# Work task
Each entry must be reproduced precisely as it stands.

# Available data

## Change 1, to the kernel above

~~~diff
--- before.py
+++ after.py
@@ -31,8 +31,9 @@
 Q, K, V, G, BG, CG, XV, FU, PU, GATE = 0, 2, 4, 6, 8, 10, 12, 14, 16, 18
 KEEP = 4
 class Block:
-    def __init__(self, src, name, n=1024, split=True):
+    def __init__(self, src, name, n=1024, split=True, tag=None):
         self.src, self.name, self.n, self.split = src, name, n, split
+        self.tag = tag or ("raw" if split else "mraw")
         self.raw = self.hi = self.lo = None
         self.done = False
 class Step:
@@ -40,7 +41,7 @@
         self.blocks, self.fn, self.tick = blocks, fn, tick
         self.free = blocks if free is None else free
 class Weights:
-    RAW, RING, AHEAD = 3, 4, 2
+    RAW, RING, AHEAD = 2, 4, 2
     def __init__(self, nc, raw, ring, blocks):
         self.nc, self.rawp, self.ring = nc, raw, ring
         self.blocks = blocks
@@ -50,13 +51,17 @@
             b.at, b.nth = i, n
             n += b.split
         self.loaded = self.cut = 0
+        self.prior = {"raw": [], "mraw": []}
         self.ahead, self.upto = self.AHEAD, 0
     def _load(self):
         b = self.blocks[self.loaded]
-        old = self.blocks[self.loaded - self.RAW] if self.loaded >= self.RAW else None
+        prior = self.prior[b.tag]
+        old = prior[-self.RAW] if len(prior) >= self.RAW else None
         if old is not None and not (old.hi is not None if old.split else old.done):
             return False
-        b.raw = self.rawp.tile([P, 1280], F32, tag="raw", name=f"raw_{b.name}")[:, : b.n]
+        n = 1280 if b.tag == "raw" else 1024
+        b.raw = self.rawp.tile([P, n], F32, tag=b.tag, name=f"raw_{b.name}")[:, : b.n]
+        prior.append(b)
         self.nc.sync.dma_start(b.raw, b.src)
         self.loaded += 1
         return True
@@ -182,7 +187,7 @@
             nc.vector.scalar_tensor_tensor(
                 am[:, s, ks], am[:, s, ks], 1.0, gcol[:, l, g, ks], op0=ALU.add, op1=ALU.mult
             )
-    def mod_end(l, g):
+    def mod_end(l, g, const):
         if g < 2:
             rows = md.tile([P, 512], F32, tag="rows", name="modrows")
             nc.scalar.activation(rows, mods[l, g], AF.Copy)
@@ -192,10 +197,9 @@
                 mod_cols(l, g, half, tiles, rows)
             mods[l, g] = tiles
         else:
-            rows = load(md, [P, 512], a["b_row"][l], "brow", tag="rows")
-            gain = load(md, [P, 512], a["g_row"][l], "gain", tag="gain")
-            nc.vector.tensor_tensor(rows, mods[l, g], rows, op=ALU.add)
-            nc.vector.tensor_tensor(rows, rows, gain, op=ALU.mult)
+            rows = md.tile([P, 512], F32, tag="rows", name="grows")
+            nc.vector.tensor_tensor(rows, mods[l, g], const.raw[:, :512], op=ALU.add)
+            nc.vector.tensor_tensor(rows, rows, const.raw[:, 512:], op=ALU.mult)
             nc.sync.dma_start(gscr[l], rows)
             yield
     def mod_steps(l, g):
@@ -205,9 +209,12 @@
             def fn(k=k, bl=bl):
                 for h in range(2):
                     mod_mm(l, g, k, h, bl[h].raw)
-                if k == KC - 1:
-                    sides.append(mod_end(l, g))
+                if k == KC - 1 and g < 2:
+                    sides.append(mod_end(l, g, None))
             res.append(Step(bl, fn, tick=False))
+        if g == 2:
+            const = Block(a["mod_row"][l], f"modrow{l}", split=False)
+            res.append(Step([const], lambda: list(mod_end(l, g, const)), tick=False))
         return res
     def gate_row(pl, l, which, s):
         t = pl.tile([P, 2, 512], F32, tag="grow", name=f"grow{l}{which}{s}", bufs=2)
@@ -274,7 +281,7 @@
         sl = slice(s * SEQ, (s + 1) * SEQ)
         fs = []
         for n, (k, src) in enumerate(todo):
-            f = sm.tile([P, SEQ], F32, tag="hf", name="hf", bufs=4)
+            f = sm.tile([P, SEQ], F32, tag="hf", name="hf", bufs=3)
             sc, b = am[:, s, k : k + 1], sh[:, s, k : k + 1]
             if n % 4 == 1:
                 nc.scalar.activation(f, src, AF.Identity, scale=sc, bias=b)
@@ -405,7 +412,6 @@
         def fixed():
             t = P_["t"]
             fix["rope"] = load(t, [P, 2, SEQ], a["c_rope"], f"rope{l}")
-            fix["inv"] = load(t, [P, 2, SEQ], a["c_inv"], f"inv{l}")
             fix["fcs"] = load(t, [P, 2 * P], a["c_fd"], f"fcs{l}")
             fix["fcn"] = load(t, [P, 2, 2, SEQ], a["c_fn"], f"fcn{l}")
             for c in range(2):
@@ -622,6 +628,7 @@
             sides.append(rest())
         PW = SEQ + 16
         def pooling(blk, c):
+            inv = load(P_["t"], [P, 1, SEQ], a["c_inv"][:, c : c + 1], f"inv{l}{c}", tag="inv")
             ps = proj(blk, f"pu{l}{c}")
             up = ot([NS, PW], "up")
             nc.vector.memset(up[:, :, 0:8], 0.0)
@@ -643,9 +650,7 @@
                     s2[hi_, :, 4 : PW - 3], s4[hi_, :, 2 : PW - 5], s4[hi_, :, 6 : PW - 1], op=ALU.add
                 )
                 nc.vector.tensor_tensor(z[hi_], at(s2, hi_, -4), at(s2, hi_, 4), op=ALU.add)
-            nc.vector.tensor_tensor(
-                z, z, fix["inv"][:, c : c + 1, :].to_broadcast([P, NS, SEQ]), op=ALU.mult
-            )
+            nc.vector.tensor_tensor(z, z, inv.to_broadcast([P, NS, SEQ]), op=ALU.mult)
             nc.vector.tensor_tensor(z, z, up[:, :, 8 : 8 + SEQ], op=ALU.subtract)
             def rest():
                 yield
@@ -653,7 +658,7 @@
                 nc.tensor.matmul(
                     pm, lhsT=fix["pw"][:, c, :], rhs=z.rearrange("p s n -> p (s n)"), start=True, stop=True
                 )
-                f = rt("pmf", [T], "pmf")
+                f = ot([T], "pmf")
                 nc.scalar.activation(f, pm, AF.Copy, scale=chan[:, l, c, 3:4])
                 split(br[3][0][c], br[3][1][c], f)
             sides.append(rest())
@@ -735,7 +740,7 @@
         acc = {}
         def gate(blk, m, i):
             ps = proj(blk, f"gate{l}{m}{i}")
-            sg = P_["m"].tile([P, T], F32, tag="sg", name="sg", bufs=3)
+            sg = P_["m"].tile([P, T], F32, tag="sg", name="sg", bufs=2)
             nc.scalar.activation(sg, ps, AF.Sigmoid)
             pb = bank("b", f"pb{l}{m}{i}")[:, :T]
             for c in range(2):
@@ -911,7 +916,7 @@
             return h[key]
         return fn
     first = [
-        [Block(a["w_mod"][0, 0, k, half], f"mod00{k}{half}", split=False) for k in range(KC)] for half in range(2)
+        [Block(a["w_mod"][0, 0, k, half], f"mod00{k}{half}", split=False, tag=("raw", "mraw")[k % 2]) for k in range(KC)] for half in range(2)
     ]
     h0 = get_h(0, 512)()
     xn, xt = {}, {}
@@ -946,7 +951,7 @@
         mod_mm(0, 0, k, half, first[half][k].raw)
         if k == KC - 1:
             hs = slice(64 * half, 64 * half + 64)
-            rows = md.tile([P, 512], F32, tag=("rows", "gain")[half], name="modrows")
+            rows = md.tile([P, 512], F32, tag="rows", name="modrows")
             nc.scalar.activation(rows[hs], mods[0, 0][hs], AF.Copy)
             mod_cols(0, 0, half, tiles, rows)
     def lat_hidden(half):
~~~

# Answer area
## Change 1, to the kernel above

~~~diff
--- before.py
+++ after.py
@@ -31,8 +31,9 @@
 Q, K, V, G, BG, CG, XV, FU, PU, GATE = 0, 2, 4, 6, 8, 10, 12, 14, 16, 18
 KEEP = 4
 class Block:
-    def __init__(self, src, name, n=1024, split=True):
+    def __init__(self, src, name, n=1024, split=True, tag=None):
         self.src, self.name, self.n, self.split = src, name, n, split
+        self.tag = tag or ("raw" if split else "mraw")
         self.raw = self.hi = self.lo = None
         self.done = False
 class Step:
@@ -40,7 +41,7 @@
         self.blocks, self.fn, self.tick = blocks, fn, tick
         self.free = blocks if free is None else free
 class Weights:
-    RAW, RING, AHEAD = 3, 4, 2
+    RAW, RING, AHEAD = 2, 4, 2
     def __init__(self, nc, raw, ring, blocks):
         self.nc, self.rawp, self.ring = nc, raw, ring
         self.blocks = blocks
@@ -50,13 +51,17 @@
             b.at, b.nth = i, n
             n += b.split
         self.loaded = self.cut = 0
+        self.prior = {"raw": [], "mraw": []}
         self.ahead, self.upto = self.AHEAD, 0
     def _load(self):
         b = self.blocks[self.loaded]
-        old = self.blocks[self.loaded - self.RAW] if self.loaded >= self.RAW else None
+        prior = self.prior[b.tag]
+        old = prior[-self.RAW] if len(prior) >= self.RAW else None
         if old is not None and not (old.hi is not None if old.split else old.done):
             return False
-        b.raw = self.rawp.tile([P, 1280], F32, tag="raw", name=f"raw_{b.name}")[:, : b.n]
+        n = 1280 if b.tag == "raw" else 1024
+        b.raw = self.rawp.tile([P, n], F32, tag=b.tag, name=f"raw_{b.name}")[:, : b.n]
+        prior.append(b)
         self.nc.sync.dma_start(b.raw, b.src)
         self.loaded += 1
         return True
@@ -182,7 +187,7 @@
             nc.vector.scalar_tensor_tensor(
                 am[:, s, ks], am[:, s, ks], 1.0, gcol[:, l, g, ks], op0=ALU.add, op1=ALU.mult
             )
-    def mod_end(l, g):
+    def mod_end(l, g, const):
         if g < 2:
             rows = md.tile([P, 512], F32, tag="rows", name="modrows")
             nc.scalar.activation(rows, mods[l, g], AF.Copy)
@@ -192,10 +197,9 @@
                 mod_cols(l, g, half, tiles, rows)
             mods[l, g] = tiles
         else:
-            rows = load(md, [P, 512], a["b_row"][l], "brow", tag="rows")
-            gain = load(md, [P, 512], a["g_row"][l], "gain", tag="gain")
-            nc.vector.tensor_tensor(rows, mods[l, g], rows, op=ALU.add)
-            nc.vector.tensor_tensor(rows, rows, gain, op=ALU.mult)
+            rows = md.tile([P, 512], F32, tag="rows", name="grows")
+            nc.vector.tensor_tensor(rows, mods[l, g], const.raw[:, :512], op=ALU.add)
+            nc.vector.tensor_tensor(rows, rows, const.raw[:, 512:], op=ALU.mult)
             nc.sync.dma_start(gscr[l], rows)
             yield
     def mod_steps(l, g):
@@ -205,9 +209,12 @@
             def fn(k=k, bl=bl):
                 for h in range(2):
                     mod_mm(l, g, k, h, bl[h].raw)
-                if k == KC - 1:
-                    sides.append(mod_end(l, g))
+                if k == KC - 1 and g < 2:
+                    sides.append(mod_end(l, g, None))
             res.append(Step(bl, fn, tick=False))
+        if g == 2:
+            const = Block(a["mod_row"][l], f"modrow{l}", split=False)
+            res.append(Step([const], lambda: list(mod_end(l, g, const)), tick=False))
         return res
     def gate_row(pl, l, which, s):
         t = pl.tile([P, 2, 512], F32, tag="grow", name=f"grow{l}{which}{s}", bufs=2)
@@ -274,7 +281,7 @@
         sl = slice(s * SEQ, (s + 1) * SEQ)
         fs = []
         for n, (k, src) in enumerate(todo):
-            f = sm.tile([P, SEQ], F32, tag="hf", name="hf", bufs=4)
+            f = sm.tile([P, SEQ], F32, tag="hf", name="hf", bufs=3)
             sc, b = am[:, s, k : k + 1], sh[:, s, k : k + 1]
             if n % 4 == 1:
                 nc.scalar.activation(f, src, AF.Identity, scale=sc, bias=b)
@@ -405,7 +412,6 @@
         def fixed():
             t = P_["t"]
             fix["rope"] = load(t, [P, 2, SEQ], a["c_rope"], f"rope{l}")
-            fix["inv"] = load(t, [P, 2, SEQ], a["c_inv"], f"inv{l}")
             fix["fcs"] = load(t, [P, 2 * P], a["c_fd"], f"fcs{l}")
             fix["fcn"] = load(t, [P, 2, 2, SEQ], a["c_fn"], f"fcn{l}")
             for c in range(2):
@@ -622,6 +628,7 @@
             sides.append(rest())
         PW = SEQ + 16
         def pooling(blk, c):
+            inv = load(P_["t"], [P, 1, SEQ], a["c_inv"][:, c : c + 1], f"inv{l}{c}", tag="inv")
             ps = proj(blk, f"pu{l}{c}")
             up = ot([NS, PW], "up")
             nc.vector.memset(up[:, :, 0:8], 0.0)
@@ -643,9 +650,7 @@
                     s2[hi_, :, 4 : PW - 3], s4[hi_, :, 2 : PW - 5], s4[hi_, :, 6 : PW - 1], op=ALU.add
                 )
                 nc.vector.tensor_tensor(z[hi_], at(s2, hi_, -4), at(s2, hi_, 4), op=ALU.add)
-            nc.vector.tensor_tensor(
-                z, z, fix["inv"][:, c : c + 1, :].to_broadcast([P, NS, SEQ]), op=ALU.mult
-            )
+            nc.vector.tensor_tensor(z, z, inv.to_broadcast([P, NS, SEQ]), op=ALU.mult)
             nc.vector.tensor_tensor(z, z, up[:, :, 8 : 8 + SEQ], op=ALU.subtract)
             def rest():
                 yield
@@ -653,7 +658,7 @@
                 nc.tensor.matmul(
                     pm, lhsT=fix["pw"][:, c, :], rhs=z.rearrange("p s n -> p (s n)"), start=True, stop=True
                 )
-                f = rt("pmf", [T], "pmf")
+                f = ot([T], "pmf")
                 nc.scalar.activation(f, pm, AF.Copy, scale=chan[:, l, c, 3:4])
                 split(br[3][0][c], br[3][1][c], f)
             sides.append(rest())
@@ -735,7 +740,7 @@
         acc = {}
         def gate(blk, m, i):
             ps = proj(blk, f"gate{l}{m}{i}")
-            sg = P_["m"].tile([P, T], F32, tag="sg", name="sg", bufs=3)
+            sg = P_["m"].tile([P, T], F32, tag="sg", name="sg", bufs=2)
             nc.scalar.activation(sg, ps, AF.Sigmoid)
             pb = bank("b", f"pb{l}{m}{i}")[:, :T]
             for c in range(2):
@@ -911,7 +916,7 @@
             return h[key]
         return fn
     first = [
-        [Block(a["w_mod"][0, 0, k, half], f"mod00{k}{half}", split=False) for k in range(KC)] for half in range(2)
+        [Block(a["w_mod"][0, 0, k, half], f"mod00{k}{half}", split=False, tag=("raw", "mraw")[k % 2]) for k in range(KC)] for half in range(2)
     ]
     h0 = get_h(0, 512)()
     xn, xt = {}, {}
@@ -946,7 +951,7 @@
         mod_mm(0, 0, k, half, first[half][k].raw)
         if k == KC - 1:
             hs = slice(64 * half, 64 * half + 64)
-            rows = md.tile([P, 512], F32, tag=("rows", "gain")[half], name="modrows")
+            rows = md.tile([P, 512], F32, tag="rows", name="modrows")
             nc.scalar.activation(rows[hs], mods[0, 0][hs], AF.Copy)
             mod_cols(0, 0, half, tiles, rows)
     def lat_hidden(half):
~~~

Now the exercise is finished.